--- Exercise input Enclosed Below ---

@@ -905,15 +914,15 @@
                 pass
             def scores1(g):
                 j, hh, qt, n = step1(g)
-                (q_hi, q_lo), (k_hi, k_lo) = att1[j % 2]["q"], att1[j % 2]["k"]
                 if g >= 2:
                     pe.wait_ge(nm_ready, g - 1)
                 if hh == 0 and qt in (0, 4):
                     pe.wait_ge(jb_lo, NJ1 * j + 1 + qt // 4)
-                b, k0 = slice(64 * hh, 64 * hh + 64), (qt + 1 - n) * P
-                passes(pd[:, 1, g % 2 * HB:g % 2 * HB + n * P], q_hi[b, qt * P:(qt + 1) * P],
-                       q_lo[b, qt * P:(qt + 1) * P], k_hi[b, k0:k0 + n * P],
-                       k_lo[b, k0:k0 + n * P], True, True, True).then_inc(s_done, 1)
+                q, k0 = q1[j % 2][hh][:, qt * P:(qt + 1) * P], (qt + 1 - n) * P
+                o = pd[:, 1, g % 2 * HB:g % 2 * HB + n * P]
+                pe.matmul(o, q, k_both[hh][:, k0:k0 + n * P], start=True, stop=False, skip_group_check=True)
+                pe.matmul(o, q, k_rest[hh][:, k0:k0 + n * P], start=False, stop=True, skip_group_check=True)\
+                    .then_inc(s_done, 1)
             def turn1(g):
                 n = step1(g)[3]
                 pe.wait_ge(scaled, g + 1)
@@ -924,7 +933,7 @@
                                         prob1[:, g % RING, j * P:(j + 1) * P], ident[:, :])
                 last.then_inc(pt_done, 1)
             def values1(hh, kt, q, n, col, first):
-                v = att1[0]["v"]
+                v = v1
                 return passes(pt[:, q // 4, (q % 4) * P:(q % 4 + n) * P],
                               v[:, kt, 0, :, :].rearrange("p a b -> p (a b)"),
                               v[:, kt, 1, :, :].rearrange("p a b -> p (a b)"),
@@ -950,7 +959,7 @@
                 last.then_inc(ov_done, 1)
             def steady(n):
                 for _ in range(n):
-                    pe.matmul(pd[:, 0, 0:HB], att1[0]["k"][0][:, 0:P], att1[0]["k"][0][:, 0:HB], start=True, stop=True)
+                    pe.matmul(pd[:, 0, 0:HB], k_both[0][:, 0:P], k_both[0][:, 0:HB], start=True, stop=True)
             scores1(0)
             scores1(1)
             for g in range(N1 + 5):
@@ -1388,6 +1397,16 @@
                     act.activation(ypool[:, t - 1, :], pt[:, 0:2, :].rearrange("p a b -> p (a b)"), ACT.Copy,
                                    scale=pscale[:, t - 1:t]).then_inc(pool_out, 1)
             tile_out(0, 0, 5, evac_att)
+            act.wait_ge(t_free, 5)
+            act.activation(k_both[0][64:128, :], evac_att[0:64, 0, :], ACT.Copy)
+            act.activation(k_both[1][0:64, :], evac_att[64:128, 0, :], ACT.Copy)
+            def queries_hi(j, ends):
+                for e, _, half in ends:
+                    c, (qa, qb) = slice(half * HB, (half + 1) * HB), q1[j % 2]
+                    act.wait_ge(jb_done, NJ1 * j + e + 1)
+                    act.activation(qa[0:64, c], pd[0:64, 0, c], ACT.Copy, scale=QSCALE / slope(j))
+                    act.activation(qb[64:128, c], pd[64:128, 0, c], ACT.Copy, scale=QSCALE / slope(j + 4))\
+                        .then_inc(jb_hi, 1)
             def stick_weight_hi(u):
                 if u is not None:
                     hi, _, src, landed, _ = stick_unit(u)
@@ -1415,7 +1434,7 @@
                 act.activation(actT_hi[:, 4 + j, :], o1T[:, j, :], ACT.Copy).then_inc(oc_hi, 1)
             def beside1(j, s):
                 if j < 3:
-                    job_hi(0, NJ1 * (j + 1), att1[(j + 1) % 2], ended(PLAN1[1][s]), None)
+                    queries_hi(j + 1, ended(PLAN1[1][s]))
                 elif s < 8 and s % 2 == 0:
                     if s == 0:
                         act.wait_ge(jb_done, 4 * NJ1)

--- End of Enclosed Exercise input ---

**Try it**
Give back the listing above exactly as written.

**Result for this task**
@@ -905,15 +914,15 @@
                 pass
             def scores1(g):
                 j, hh, qt, n = step1(g)
-                (q_hi, q_lo), (k_hi, k_lo) = att1[j % 2]["q"], att1[j % 2]["k"]
                 if g >= 2:
                     pe.wait_ge(nm_ready, g - 1)
                 if hh == 0 and qt in (0, 4):
                     pe.wait_ge(jb_lo, NJ1 * j + 1 + qt // 4)
-                b, k0 = slice(64 * hh, 64 * hh + 64), (qt + 1 - n) * P
-                passes(pd[:, 1, g % 2 * HB:g % 2 * HB + n * P], q_hi[b, qt * P:(qt + 1) * P],
-                       q_lo[b, qt * P:(qt + 1) * P], k_hi[b, k0:k0 + n * P],
-                       k_lo[b, k0:k0 + n * P], True, True, True).then_inc(s_done, 1)
+                q, k0 = q1[j % 2][hh][:, qt * P:(qt + 1) * P], (qt + 1 - n) * P
+                o = pd[:, 1, g % 2 * HB:g % 2 * HB + n * P]
+                pe.matmul(o, q, k_both[hh][:, k0:k0 + n * P], start=True, stop=False, skip_group_check=True)
+                pe.matmul(o, q, k_rest[hh][:, k0:k0 + n * P], start=False, stop=True, skip_group_check=True)\
+                    .then_inc(s_done, 1)
             def turn1(g):
                 n = step1(g)[3]
                 pe.wait_ge(scaled, g + 1)
@@ -924,7 +933,7 @@
                                         prob1[:, g % RING, j * P:(j + 1) * P], ident[:, :])
                 last.then_inc(pt_done, 1)
             def values1(hh, kt, q, n, col, first):
-                v = att1[0]["v"]
+                v = v1
                 return passes(pt[:, q // 4, (q % 4) * P:(q % 4 + n) * P],
                               v[:, kt, 0, :, :].rearrange("p a b -> p (a b)"),
                               v[:, kt, 1, :, :].rearrange("p a b -> p (a b)"),
@@ -950,7 +959,7 @@
                 last.then_inc(ov_done, 1)
             def steady(n):
                 for _ in range(n):
-                    pe.matmul(pd[:, 0, 0:HB], att1[0]["k"][0][:, 0:P], att1[0]["k"][0][:, 0:HB], start=True, stop=True)
+                    pe.matmul(pd[:, 0, 0:HB], k_both[0][:, 0:P], k_both[0][:, 0:HB], start=True, stop=True)
             scores1(0)
             scores1(1)
             for g in range(N1 + 5):
@@ -1388,6 +1397,16 @@
                     act.activation(ypool[:, t - 1, :], pt[:, 0:2, :].rearrange("p a b -> p (a b)"), ACT.Copy,
                                    scale=pscale[:, t - 1:t]).then_inc(pool_out, 1)
             tile_out(0, 0, 5, evac_att)
+            act.wait_ge(t_free, 5)
+            act.activation(k_both[0][64:128, :], evac_att[0:64, 0, :], ACT.Copy)
+            act.activation(k_both[1][0:64, :], evac_att[64:128, 0, :], ACT.Copy)
+            def queries_hi(j, ends):
+                for e, _, half in ends:
+                    c, (qa, qb) = slice(half * HB, (half + 1) * HB), q1[j % 2]
+                    act.wait_ge(jb_done, NJ1 * j + e + 1)
+                    act.activation(qa[0:64, c], pd[0:64, 0, c], ACT.Copy, scale=QSCALE / slope(j))
+                    act.activation(qb[64:128, c], pd[64:128, 0, c], ACT.Copy, scale=QSCALE / slope(j + 4))\
+                        .then_inc(jb_hi, 1)
             def stick_weight_hi(u):
                 if u is not None:
                     hi, _, src, landed, _ = stick_unit(u)
@@ -1415,7 +1434,7 @@
                 act.activation(actT_hi[:, 4 + j, :], o1T[:, j, :], ACT.Copy).then_inc(oc_hi, 1)
             def beside1(j, s):
                 if j < 3:
-                    job_hi(0, NJ1 * (j + 1), att1[(j + 1) % 2], ended(PLAN1[1][s]), None)
+                    queries_hi(j + 1, ended(PLAN1[1][s]))
                 elif s < 8 and s % 2 == 0:
                     if s == 0:
                         act.wait_ge(jb_done, 4 * NJ1)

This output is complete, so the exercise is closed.